> [WORK INSTRUCTIONS]:
Exactly as given, repeat all of the entries.

*** Block opens ***

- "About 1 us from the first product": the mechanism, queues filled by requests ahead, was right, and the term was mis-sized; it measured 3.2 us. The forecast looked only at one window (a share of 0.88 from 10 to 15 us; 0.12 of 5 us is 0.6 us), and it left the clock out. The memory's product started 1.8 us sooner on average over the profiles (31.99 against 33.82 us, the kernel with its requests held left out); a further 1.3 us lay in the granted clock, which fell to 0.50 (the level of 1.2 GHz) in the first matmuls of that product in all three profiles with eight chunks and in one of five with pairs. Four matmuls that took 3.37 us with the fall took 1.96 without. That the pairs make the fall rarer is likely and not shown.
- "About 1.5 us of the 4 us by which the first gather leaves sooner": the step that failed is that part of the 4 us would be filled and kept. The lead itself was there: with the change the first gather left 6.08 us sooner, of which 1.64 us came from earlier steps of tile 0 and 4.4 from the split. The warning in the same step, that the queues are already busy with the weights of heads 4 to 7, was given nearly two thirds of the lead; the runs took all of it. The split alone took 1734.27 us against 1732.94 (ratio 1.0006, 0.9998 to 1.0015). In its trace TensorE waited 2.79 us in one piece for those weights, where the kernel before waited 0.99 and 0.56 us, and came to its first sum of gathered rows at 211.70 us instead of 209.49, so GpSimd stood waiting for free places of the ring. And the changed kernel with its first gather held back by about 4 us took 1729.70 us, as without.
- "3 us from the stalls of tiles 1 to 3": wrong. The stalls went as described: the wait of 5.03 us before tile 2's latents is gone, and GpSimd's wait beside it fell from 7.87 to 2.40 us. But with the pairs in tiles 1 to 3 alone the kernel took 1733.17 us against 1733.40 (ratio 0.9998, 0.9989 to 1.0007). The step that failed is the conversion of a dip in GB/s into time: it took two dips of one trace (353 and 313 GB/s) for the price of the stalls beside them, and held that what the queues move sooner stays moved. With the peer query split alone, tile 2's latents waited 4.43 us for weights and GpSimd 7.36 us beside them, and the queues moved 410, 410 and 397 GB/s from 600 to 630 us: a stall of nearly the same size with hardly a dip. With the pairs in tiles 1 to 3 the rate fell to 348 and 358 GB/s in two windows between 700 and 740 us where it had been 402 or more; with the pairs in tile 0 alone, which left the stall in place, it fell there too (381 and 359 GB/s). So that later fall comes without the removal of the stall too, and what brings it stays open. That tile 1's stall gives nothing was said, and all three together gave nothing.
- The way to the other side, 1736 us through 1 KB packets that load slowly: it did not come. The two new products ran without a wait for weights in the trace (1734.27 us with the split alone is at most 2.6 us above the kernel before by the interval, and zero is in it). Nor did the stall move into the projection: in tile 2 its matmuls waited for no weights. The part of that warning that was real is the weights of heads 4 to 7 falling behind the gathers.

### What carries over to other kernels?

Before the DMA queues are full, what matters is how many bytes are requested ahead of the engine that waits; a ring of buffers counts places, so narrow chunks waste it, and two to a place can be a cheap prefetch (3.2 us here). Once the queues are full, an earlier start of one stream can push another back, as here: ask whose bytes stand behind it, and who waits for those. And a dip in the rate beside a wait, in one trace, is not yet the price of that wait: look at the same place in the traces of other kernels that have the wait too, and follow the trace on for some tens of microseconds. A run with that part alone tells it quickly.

*** Block closes ***

> [OUTPUT OF THE EXERCISE]:
- "About 1 us from the first product": the mechanism, queues filled by requests ahead, was right, and the term was mis-sized; it measured 3.2 us. The forecast looked only at one window (a share of 0.88 from 10 to 15 us; 0.12 of 5 us is 0.6 us), and it left the clock out. The memory's product started 1.8 us sooner on average over the profiles (31.99 against 33.82 us, the kernel with its requests held left out); a further 1.3 us lay in the granted clock, which fell to 0.50 (the level of 1.2 GHz) in the first matmuls of that product in all three profiles with eight chunks and in one of five with pairs. Four matmuls that took 3.37 us with the fall took 1.96 without. That the pairs make the fall rarer is likely and not shown.
- "About 1.5 us of the 4 us by which the first gather leaves sooner": the step that failed is that part of the 4 us would be filled and kept. The lead itself was there: with the change the first gather left 6.08 us sooner, of which 1.64 us came from earlier steps of tile 0 and 4.4 from the split. The warning in the same step, that the queues are already busy with the weights of heads 4 to 7, was given nearly two thirds of the lead; the runs took all of it. The split alone took 1734.27 us against 1732.94 (ratio 1.0006, 0.9998 to 1.0015). In its trace TensorE waited 2.79 us in one piece for those weights, where the kernel before waited 0.99 and 0.56 us, and came to its first sum of gathered rows at 211.70 us instead of 209.49, so GpSimd stood waiting for free places of the ring. And the changed kernel with its first gather held back by about 4 us took 1729.70 us, as without.
- "3 us from the stalls of tiles 1 to 3": wrong. The stalls went as described: the wait of 5.03 us before tile 2's latents is gone, and GpSimd's wait beside it fell from 7.87 to 2.40 us. But with the pairs in tiles 1 to 3 alone the kernel took 1733.17 us against 1733.40 (ratio 0.9998, 0.9989 to 1.0007). The step that failed is the conversion of a dip in GB/s into time: it took two dips of one trace (353 and 313 GB/s) for the price of the stalls beside them, and held that what the queues move sooner stays moved. With the peer query split alone, tile 2's latents waited 4.43 us for weights and GpSimd 7.36 us beside them, and the queues moved 410, 410 and 397 GB/s from 600 to 630 us: a stall of nearly the same size with hardly a dip. With the pairs in tiles 1 to 3 the rate fell to 348 and 358 GB/s in two windows between 700 and 740 us where it had been 402 or more; with the pairs in tile 0 alone, which left the stall in place, it fell there too (381 and 359 GB/s). So that later fall comes without the removal of the stall too, and what brings it stays open. That tile 1's stall gives nothing was said, and all three together gave nothing.
- The way to the other side, 1736 us through 1 KB packets that load slowly: it did not come. The two new products ran without a wait for weights in the trace (1734.27 us with the split alone is at most 2.6 us above the kernel before by the interval, and zero is in it). Nor did the stall move into the projection: in tile 2 its matmuls waited for no weights. The part of that warning that was real is the weights of heads 4 to 7 falling behind the gathers.

### What carries over to other kernels?

Before the DMA queues are full, what matters is how many bytes are requested ahead of the engine that waits; a ring of buffers counts places, so narrow chunks waste it, and two to a place can be a cheap prefetch (3.2 us here). Once the queues are full, an earlier start of one stream can push another back, as here: ask whose bytes stand behind it, and who waits for those. And a dip in the rate beside a wait, in one trace, is not yet the price of that wait: look at the same place in the traces of other kernels that have the wait too, and follow the trace on for some tens of microseconds. A run with that part alone tells it quickly.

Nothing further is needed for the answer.